_TASK TO CARRY OUT_
Copy the records that follow exactly, leaving nothing out.

-=-=-

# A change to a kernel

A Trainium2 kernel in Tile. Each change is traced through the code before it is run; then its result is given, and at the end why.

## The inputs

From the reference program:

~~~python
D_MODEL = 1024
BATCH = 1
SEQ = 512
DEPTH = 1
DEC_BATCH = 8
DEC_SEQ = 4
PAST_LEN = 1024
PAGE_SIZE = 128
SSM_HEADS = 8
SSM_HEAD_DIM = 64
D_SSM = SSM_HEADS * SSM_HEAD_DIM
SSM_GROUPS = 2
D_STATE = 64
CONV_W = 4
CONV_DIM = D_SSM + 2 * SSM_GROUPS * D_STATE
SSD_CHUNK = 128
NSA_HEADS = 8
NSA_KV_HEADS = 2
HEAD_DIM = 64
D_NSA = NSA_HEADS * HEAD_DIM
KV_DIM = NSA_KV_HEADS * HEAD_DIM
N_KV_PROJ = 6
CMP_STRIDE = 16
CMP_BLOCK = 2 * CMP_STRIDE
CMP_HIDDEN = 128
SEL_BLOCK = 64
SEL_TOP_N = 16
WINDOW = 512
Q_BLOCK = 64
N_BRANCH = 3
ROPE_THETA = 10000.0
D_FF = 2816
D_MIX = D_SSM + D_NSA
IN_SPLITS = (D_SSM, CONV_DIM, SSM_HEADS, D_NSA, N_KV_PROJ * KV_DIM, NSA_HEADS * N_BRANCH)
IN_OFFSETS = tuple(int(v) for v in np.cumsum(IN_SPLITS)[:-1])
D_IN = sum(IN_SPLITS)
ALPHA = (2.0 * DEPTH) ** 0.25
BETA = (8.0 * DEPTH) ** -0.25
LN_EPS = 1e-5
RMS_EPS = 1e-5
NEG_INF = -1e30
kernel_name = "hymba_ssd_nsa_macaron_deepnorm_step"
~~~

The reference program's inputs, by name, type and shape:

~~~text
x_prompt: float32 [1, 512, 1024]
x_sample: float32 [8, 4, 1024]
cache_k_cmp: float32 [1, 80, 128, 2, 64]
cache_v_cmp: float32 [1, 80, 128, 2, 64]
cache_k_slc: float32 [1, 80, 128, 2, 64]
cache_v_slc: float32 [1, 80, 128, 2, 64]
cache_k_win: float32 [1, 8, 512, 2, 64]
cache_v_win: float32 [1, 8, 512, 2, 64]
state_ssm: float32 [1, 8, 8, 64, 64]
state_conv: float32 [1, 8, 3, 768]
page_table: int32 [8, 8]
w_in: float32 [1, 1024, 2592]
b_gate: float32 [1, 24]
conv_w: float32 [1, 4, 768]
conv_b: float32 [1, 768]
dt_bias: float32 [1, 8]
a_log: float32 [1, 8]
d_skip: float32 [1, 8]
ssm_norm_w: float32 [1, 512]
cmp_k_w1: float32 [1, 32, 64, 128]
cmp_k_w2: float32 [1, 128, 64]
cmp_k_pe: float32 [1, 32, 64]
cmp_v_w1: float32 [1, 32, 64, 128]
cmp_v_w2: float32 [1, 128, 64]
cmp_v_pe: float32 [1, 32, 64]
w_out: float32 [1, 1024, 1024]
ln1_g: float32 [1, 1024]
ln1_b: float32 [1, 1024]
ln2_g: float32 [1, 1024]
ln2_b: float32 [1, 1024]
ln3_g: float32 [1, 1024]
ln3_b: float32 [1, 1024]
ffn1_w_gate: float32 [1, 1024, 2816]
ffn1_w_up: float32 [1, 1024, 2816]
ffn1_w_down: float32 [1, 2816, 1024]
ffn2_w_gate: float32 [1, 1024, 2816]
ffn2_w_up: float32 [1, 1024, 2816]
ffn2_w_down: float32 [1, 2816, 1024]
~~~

-=-=-

_ANSWER FOR THIS EXERCISE_
# A change to a kernel

A Trainium2 kernel in Tile. Each change is traced through the code before it is run; then its result is given, and at the end why.

## The inputs

From the reference program:

~~~python
D_MODEL = 1024
BATCH = 1
SEQ = 512
DEPTH = 1
DEC_BATCH = 8
DEC_SEQ = 4
PAST_LEN = 1024
PAGE_SIZE = 128
SSM_HEADS = 8
SSM_HEAD_DIM = 64
D_SSM = SSM_HEADS * SSM_HEAD_DIM
SSM_GROUPS = 2
D_STATE = 64
CONV_W = 4
CONV_DIM = D_SSM + 2 * SSM_GROUPS * D_STATE
SSD_CHUNK = 128
NSA_HEADS = 8
NSA_KV_HEADS = 2
HEAD_DIM = 64
D_NSA = NSA_HEADS * HEAD_DIM
KV_DIM = NSA_KV_HEADS * HEAD_DIM
N_KV_PROJ = 6
CMP_STRIDE = 16
CMP_BLOCK = 2 * CMP_STRIDE
CMP_HIDDEN = 128
SEL_BLOCK = 64
SEL_TOP_N = 16
WINDOW = 512
Q_BLOCK = 64
N_BRANCH = 3
ROPE_THETA = 10000.0
D_FF = 2816
D_MIX = D_SSM + D_NSA
IN_SPLITS = (D_SSM, CONV_DIM, SSM_HEADS, D_NSA, N_KV_PROJ * KV_DIM, NSA_HEADS * N_BRANCH)
IN_OFFSETS = tuple(int(v) for v in np.cumsum(IN_SPLITS)[:-1])
D_IN = sum(IN_SPLITS)
ALPHA = (2.0 * DEPTH) ** 0.25
BETA = (8.0 * DEPTH) ** -0.25
LN_EPS = 1e-5
RMS_EPS = 1e-5
NEG_INF = -1e30
kernel_name = "hymba_ssd_nsa_macaron_deepnorm_step"
~~~

The reference program's inputs, by name, type and shape:

~~~text
x_prompt: float32 [1, 512, 1024]
x_sample: float32 [8, 4, 1024]
cache_k_cmp: float32 [1, 80, 128, 2, 64]
cache_v_cmp: float32 [1, 80, 128, 2, 64]
cache_k_slc: float32 [1, 80, 128, 2, 64]
cache_v_slc: float32 [1, 80, 128, 2, 64]
cache_k_win: float32 [1, 8, 512, 2, 64]
cache_v_win: float32 [1, 8, 512, 2, 64]
state_ssm: float32 [1, 8, 8, 64, 64]
state_conv: float32 [1, 8, 3, 768]
page_table: int32 [8, 8]
w_in: float32 [1, 1024, 2592]
b_gate: float32 [1, 24]
conv_w: float32 [1, 4, 768]
conv_b: float32 [1, 768]
dt_bias: float32 [1, 8]
a_log: float32 [1, 8]
d_skip: float32 [1, 8]
ssm_norm_w: float32 [1, 512]
cmp_k_w1: float32 [1, 32, 64, 128]
cmp_k_w2: float32 [1, 128, 64]
cmp_k_pe: float32 [1, 32, 64]
cmp_v_w1: float32 [1, 32, 64, 128]
cmp_v_w2: float32 [1, 128, 64]
cmp_v_pe: float32 [1, 32, 64]
w_out: float32 [1, 1024, 1024]
ln1_g: float32 [1, 1024]
ln1_b: float32 [1, 1024]
ln2_g: float32 [1, 1024]
ln2_b: float32 [1, 1024]
ln3_g: float32 [1, 1024]
ln3_b: float32 [1, 1024]
ffn1_w_gate: float32 [1, 1024, 2816]
ffn1_w_up: float32 [1, 1024, 2816]
ffn1_w_down: float32 [1, 2816, 1024]
ffn2_w_gate: float32 [1, 1024, 2816]
ffn2_w_up: float32 [1, 1024, 2816]
ffn2_w_down: float32 [1, 2816, 1024]
~~~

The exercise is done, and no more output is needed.